→ Available records
═══

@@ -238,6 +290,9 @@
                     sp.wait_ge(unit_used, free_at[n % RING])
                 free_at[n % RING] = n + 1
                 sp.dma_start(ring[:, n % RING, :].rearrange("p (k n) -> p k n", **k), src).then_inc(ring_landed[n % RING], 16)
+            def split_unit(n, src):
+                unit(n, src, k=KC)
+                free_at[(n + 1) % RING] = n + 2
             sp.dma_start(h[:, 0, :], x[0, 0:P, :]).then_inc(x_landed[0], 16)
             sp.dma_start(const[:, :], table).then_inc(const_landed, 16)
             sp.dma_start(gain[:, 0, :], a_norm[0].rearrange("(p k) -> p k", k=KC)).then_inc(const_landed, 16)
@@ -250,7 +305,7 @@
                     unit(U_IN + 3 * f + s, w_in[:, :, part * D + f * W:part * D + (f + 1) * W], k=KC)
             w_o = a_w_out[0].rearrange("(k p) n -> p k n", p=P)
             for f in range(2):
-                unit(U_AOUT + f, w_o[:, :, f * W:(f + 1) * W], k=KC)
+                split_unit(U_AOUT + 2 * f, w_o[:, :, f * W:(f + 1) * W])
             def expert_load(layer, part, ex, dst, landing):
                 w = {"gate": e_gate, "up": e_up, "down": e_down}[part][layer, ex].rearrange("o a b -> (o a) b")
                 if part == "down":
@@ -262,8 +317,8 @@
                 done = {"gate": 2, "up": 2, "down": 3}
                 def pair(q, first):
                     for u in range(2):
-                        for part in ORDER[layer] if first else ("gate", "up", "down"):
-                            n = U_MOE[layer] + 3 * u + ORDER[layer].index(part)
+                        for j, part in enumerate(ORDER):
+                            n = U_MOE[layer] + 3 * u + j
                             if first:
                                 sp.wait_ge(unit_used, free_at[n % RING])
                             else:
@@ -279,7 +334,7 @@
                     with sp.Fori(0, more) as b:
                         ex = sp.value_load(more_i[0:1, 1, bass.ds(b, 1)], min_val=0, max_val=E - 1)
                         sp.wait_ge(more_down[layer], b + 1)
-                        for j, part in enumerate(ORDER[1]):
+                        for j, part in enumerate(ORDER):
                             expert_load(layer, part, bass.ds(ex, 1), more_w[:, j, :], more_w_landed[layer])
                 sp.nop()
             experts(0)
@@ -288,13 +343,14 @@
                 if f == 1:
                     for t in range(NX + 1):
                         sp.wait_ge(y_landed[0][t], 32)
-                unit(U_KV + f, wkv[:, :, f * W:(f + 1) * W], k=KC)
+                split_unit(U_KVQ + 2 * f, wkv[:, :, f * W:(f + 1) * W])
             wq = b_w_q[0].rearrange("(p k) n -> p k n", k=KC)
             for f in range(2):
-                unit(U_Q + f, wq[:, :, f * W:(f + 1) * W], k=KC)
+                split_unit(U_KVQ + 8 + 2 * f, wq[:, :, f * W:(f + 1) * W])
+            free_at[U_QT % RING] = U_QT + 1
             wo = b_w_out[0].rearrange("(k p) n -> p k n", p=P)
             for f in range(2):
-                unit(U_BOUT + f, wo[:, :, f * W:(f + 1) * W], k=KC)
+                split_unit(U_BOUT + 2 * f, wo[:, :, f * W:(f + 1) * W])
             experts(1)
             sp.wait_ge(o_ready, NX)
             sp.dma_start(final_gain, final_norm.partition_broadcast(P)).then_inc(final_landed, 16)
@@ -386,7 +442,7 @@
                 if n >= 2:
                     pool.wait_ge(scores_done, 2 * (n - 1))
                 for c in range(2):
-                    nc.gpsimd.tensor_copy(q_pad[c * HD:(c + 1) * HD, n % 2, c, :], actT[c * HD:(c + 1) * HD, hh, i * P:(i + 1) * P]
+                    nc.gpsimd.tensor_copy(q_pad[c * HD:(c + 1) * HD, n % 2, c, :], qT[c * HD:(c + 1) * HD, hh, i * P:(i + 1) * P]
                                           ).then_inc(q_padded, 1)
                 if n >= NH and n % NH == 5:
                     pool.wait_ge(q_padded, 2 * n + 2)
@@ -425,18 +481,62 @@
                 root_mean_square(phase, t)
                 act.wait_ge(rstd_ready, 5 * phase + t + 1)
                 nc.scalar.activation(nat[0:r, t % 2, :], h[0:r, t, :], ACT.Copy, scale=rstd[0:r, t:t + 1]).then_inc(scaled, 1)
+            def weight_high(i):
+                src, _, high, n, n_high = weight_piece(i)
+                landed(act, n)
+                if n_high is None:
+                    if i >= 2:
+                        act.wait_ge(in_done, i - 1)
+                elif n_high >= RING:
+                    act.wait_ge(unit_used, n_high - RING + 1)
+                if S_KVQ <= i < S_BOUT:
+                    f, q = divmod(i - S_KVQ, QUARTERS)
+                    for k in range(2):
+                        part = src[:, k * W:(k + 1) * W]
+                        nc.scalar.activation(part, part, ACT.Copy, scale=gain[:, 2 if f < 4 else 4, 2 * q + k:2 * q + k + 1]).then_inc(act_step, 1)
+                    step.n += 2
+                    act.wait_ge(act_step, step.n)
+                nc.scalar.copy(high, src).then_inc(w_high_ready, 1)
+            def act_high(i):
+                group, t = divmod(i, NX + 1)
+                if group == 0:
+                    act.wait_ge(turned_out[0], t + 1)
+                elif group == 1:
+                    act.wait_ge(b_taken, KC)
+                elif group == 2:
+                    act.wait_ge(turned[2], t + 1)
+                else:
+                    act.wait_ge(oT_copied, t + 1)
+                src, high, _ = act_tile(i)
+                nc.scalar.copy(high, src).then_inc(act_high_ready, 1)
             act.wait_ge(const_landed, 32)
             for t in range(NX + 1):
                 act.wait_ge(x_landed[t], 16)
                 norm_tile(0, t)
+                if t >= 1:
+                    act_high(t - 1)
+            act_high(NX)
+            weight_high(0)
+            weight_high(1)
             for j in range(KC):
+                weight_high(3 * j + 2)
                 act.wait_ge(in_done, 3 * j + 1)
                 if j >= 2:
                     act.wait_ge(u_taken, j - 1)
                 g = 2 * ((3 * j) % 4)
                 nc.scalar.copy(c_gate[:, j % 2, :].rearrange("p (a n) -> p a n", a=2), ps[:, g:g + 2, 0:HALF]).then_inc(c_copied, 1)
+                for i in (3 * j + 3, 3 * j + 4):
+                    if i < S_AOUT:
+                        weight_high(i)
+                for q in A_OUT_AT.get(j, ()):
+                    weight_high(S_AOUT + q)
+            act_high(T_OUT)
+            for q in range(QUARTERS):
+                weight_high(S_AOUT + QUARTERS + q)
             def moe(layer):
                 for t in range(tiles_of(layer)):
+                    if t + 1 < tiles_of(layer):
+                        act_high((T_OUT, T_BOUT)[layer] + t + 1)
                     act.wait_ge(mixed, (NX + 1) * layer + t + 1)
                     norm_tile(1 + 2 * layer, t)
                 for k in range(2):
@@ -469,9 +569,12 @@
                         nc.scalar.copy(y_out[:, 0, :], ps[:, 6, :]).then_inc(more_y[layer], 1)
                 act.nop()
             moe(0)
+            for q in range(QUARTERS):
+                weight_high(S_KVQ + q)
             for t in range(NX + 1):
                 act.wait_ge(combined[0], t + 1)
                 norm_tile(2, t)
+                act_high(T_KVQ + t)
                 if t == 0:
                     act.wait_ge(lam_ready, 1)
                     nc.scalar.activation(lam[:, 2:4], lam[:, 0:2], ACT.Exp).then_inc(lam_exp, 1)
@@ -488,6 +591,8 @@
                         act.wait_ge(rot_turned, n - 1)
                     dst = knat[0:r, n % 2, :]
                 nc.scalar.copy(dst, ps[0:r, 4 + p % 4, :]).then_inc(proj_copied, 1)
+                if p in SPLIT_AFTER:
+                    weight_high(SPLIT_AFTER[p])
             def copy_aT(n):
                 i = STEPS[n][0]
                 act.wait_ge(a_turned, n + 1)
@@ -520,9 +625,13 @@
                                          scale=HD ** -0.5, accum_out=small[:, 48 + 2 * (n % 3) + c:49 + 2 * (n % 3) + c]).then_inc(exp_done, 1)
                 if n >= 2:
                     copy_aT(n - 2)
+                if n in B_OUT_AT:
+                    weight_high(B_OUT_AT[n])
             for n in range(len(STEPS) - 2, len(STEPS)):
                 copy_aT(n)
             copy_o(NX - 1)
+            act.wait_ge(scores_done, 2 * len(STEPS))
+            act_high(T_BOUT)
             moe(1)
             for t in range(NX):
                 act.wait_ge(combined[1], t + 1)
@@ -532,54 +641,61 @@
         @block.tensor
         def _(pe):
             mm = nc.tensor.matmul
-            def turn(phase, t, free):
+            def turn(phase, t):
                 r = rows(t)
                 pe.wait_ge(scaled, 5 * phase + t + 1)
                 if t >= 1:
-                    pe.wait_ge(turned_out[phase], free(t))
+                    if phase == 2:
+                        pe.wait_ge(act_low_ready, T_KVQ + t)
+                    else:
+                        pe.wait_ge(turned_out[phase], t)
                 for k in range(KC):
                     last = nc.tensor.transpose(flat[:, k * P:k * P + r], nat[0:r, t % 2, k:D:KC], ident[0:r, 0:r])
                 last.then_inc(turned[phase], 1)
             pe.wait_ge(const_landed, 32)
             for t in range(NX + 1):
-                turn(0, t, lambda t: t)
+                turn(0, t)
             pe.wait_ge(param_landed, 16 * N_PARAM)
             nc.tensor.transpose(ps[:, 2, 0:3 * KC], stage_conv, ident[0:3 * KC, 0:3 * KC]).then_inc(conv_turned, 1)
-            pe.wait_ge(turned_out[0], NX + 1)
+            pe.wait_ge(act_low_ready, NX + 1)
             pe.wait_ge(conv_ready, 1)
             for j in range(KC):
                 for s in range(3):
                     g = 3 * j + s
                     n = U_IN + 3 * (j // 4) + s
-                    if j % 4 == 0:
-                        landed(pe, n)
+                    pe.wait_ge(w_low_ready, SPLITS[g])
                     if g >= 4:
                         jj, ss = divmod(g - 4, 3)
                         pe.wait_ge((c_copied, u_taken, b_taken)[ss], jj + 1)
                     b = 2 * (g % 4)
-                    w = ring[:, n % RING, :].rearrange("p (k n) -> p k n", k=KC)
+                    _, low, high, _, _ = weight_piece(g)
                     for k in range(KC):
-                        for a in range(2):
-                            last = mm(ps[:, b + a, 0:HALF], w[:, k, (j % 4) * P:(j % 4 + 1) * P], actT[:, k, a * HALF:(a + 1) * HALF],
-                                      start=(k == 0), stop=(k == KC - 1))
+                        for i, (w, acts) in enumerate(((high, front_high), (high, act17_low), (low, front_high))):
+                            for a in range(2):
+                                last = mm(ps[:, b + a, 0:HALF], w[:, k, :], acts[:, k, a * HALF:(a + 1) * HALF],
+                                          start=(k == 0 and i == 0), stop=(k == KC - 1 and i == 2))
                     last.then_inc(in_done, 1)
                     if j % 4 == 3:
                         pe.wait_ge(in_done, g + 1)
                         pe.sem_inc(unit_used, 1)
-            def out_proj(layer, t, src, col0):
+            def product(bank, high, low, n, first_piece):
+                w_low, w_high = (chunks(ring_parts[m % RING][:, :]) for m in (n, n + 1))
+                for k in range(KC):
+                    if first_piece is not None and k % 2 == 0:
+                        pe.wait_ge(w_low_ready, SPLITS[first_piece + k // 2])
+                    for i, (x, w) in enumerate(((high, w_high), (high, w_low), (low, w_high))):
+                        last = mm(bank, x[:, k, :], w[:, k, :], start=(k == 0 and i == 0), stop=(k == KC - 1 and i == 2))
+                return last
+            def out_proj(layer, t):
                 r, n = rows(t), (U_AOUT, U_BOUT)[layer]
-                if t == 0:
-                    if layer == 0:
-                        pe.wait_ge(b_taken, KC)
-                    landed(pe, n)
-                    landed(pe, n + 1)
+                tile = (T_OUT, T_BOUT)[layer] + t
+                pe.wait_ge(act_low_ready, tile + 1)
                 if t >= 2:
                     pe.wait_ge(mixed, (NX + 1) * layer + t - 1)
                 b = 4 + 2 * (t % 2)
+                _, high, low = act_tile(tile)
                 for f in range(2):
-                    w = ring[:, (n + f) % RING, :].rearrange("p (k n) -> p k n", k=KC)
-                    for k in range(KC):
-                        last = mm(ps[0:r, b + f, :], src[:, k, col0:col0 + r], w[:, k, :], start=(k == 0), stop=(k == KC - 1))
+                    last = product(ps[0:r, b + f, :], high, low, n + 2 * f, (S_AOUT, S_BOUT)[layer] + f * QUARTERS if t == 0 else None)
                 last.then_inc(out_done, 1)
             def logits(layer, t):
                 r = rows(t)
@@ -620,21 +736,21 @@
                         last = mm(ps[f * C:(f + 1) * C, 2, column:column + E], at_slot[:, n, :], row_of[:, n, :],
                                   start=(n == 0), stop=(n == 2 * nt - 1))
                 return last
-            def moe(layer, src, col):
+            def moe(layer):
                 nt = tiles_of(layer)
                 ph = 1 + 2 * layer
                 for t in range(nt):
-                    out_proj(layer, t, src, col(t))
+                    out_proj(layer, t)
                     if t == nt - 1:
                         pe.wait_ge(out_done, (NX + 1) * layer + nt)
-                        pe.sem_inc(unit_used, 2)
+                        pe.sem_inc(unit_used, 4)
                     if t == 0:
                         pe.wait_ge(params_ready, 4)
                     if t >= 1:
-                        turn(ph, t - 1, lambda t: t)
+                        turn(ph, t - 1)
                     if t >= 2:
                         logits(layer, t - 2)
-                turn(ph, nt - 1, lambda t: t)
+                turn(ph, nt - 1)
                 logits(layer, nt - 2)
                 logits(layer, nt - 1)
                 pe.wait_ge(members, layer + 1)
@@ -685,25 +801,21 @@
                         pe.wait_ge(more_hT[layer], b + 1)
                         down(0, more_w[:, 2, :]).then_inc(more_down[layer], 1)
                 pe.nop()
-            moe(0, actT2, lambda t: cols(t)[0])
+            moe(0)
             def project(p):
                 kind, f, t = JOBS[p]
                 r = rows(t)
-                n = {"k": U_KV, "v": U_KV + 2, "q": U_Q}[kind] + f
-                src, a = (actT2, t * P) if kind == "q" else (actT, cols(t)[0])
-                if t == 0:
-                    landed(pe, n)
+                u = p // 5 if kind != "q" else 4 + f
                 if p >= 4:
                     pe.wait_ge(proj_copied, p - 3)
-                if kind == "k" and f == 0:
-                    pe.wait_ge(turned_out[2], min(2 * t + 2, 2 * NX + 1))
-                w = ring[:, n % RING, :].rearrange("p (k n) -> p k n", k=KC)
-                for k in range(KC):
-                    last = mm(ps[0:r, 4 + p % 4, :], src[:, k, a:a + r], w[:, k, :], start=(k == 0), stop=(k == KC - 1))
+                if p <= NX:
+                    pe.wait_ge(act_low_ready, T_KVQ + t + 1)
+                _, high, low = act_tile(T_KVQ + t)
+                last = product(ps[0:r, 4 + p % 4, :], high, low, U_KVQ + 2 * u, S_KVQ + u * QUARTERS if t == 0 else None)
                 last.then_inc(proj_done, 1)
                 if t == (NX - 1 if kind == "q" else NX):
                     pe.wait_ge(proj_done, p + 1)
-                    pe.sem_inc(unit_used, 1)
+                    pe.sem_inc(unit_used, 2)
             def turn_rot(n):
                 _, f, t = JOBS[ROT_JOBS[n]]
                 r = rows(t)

═══

Copy out every line in the records where the word "kind" is found.

                 kind, f, t = JOBS[p]
-                n = {"k": U_KV, "v": U_KV + 2, "q": U_Q}[kind] + f
-                src, a = (actT2, t * P) if kind == "q" else (actT, cols(t)[0])
+                u = p // 5 if kind != "q" else 4 + f
-                if kind == "k" and f == 0:
                 if t == (NX - 1 if kind == "q" else NX):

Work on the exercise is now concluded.